PROBLEM: Where "those" occurs in a line of the entries below, copy that line.
..............................
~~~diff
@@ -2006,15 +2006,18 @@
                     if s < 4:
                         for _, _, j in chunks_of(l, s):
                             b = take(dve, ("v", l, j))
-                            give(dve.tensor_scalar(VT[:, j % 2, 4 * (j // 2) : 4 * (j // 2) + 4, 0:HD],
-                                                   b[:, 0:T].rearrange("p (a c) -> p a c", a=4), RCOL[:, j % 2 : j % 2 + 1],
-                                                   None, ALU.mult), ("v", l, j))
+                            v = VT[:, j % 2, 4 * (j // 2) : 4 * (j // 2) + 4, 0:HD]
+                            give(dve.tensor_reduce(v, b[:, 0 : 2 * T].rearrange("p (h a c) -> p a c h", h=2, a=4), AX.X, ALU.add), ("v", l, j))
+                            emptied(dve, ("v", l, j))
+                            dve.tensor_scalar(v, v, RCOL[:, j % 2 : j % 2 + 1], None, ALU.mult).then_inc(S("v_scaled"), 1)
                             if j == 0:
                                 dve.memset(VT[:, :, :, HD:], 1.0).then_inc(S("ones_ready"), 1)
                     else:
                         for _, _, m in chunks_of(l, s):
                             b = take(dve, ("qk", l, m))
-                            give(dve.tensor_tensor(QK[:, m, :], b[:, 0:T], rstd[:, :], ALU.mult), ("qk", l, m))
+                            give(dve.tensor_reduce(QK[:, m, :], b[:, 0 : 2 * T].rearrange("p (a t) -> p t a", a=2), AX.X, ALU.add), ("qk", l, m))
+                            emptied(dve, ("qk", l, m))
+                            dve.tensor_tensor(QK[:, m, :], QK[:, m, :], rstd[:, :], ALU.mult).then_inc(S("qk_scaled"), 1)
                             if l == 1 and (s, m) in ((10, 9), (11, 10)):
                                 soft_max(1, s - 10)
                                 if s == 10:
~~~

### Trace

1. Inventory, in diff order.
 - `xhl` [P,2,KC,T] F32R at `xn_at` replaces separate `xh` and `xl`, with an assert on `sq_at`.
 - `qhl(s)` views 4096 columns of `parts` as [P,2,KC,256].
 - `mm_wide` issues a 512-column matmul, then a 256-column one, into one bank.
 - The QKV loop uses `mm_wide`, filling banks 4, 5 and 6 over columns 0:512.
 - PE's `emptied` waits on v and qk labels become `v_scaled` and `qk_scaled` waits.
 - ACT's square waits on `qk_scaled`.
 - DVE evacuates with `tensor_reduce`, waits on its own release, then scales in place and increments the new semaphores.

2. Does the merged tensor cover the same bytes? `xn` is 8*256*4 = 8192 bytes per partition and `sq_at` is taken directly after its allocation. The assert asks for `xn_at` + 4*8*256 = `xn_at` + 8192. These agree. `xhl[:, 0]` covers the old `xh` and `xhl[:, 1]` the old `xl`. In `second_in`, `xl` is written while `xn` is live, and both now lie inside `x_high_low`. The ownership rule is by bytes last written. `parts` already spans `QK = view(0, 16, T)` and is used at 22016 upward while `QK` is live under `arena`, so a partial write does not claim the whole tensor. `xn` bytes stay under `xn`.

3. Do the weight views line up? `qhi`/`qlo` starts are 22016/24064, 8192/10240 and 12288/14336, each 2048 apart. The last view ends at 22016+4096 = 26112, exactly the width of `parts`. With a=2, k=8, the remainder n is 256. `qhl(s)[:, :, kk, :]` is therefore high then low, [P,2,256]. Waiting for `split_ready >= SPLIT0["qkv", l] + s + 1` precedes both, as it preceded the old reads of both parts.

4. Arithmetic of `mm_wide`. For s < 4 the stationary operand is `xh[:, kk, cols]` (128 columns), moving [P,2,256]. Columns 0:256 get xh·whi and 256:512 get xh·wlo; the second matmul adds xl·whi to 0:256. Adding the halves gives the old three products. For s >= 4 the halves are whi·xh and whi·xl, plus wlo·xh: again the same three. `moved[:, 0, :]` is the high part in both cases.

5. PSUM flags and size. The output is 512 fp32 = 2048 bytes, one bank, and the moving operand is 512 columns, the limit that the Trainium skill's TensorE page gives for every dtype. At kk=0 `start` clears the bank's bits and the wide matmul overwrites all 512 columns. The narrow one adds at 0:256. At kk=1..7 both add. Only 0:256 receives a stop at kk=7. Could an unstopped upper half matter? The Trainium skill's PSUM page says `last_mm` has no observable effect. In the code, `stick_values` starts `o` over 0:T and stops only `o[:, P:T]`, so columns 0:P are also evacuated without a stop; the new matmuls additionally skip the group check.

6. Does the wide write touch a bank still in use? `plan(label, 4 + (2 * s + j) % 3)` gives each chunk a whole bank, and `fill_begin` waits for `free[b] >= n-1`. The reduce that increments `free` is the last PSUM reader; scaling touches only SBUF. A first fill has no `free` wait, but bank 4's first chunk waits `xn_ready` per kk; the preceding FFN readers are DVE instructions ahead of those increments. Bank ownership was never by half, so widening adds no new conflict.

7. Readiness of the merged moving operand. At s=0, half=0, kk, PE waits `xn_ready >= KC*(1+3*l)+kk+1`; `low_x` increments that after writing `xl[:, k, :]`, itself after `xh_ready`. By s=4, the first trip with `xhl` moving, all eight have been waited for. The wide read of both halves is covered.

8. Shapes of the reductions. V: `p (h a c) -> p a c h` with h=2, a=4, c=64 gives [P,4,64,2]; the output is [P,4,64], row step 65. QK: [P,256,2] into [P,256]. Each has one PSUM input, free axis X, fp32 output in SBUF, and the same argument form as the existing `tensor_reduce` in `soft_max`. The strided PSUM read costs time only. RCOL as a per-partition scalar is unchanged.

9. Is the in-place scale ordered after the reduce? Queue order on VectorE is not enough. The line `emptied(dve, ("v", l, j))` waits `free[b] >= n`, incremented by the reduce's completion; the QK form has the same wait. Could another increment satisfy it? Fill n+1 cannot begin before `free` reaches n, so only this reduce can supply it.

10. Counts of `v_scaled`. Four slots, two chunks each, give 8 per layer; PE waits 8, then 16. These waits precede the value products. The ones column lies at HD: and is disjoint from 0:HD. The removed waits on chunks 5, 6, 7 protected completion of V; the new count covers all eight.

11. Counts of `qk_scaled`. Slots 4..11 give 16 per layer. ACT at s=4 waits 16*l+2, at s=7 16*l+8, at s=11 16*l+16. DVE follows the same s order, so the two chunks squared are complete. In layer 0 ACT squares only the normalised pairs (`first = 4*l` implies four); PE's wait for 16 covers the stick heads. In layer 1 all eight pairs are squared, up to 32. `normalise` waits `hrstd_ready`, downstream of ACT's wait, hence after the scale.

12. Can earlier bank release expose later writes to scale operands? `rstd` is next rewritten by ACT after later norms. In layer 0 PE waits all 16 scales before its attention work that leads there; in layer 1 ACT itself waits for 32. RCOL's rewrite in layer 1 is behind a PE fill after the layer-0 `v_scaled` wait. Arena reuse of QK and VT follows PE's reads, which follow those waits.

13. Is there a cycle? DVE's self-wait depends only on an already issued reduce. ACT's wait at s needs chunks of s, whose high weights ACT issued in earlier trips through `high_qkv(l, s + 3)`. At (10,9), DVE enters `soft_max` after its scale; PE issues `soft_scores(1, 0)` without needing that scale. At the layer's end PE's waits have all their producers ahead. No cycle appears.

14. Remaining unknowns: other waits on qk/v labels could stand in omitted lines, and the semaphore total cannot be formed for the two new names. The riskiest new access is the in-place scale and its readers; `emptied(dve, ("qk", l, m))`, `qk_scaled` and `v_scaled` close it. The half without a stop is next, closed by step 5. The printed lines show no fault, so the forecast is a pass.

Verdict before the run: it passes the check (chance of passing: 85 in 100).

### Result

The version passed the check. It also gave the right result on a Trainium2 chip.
..............................
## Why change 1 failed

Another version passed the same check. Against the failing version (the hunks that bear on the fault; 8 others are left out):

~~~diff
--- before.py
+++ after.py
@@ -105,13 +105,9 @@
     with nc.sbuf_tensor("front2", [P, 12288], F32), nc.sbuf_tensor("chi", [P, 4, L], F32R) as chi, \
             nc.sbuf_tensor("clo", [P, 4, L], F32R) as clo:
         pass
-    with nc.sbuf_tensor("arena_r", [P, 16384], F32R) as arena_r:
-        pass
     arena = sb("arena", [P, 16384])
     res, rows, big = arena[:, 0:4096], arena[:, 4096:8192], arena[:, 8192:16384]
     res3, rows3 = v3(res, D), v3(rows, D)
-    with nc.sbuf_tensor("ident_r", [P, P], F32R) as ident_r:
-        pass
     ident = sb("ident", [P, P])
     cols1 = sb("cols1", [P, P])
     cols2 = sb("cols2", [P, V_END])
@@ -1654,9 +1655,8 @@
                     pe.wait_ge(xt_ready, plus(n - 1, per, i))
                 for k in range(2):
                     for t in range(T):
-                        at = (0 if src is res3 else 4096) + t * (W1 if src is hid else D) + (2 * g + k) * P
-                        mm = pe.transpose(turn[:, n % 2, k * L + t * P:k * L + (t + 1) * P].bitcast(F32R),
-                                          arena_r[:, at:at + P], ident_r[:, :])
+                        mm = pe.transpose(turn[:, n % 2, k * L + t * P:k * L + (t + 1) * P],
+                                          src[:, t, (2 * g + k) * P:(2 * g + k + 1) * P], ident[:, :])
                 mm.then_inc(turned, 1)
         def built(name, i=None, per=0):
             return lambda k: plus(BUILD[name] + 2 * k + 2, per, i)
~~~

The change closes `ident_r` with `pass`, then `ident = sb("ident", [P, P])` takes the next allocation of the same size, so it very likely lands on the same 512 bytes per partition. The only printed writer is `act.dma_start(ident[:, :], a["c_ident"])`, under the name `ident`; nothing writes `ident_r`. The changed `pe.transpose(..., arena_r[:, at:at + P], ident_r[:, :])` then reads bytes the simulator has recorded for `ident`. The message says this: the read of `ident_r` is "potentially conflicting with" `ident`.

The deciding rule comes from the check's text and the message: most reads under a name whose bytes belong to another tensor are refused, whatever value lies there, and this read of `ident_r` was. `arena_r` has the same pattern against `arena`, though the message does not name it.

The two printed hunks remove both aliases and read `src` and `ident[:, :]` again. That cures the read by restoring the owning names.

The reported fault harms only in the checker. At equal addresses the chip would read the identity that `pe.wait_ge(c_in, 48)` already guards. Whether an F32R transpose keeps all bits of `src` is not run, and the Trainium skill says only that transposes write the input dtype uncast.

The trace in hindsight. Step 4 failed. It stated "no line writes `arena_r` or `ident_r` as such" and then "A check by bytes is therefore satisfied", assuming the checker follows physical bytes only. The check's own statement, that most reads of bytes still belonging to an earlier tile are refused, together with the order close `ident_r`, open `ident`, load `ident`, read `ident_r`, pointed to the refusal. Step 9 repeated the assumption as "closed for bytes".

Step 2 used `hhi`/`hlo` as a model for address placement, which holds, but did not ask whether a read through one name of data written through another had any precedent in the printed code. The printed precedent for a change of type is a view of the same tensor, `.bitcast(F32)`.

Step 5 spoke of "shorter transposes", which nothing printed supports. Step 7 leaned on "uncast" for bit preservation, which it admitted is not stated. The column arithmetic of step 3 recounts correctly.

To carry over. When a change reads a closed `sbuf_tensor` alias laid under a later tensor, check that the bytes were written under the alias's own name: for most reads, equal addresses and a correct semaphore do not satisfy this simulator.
..............................
OUTPUT FOR THIS EXERCISE:
6. Does the wide write touch a bank still in use? `plan(label, 4 + (2 * s + j) % 3)` gives each chunk a whole bank, and `fill_begin` waits for `free[b] >= n-1`. The reduce that increments `free` is the last PSUM reader; scaling touches only SBUF. A first fill has no `free` wait, but bank 4's first chunk waits `xn_ready` per kk; the preceding FFN readers are DVE instructions ahead of those increments. Bank ownership was never by half, so widening adds no new conflict.
12. Can earlier bank release expose later writes to scale operands? `rstd` is next rewritten by ACT after later norms. In layer 0 PE waits all 16 scales before its attention work that leads there; in layer 1 ACT itself waits for 32. RCOL's rewrite in layer 1 is behind a PE fill after the layer-0 `v_scaled` wait. Arena reuse of QK and VT follows PE's reads, which follow those waits.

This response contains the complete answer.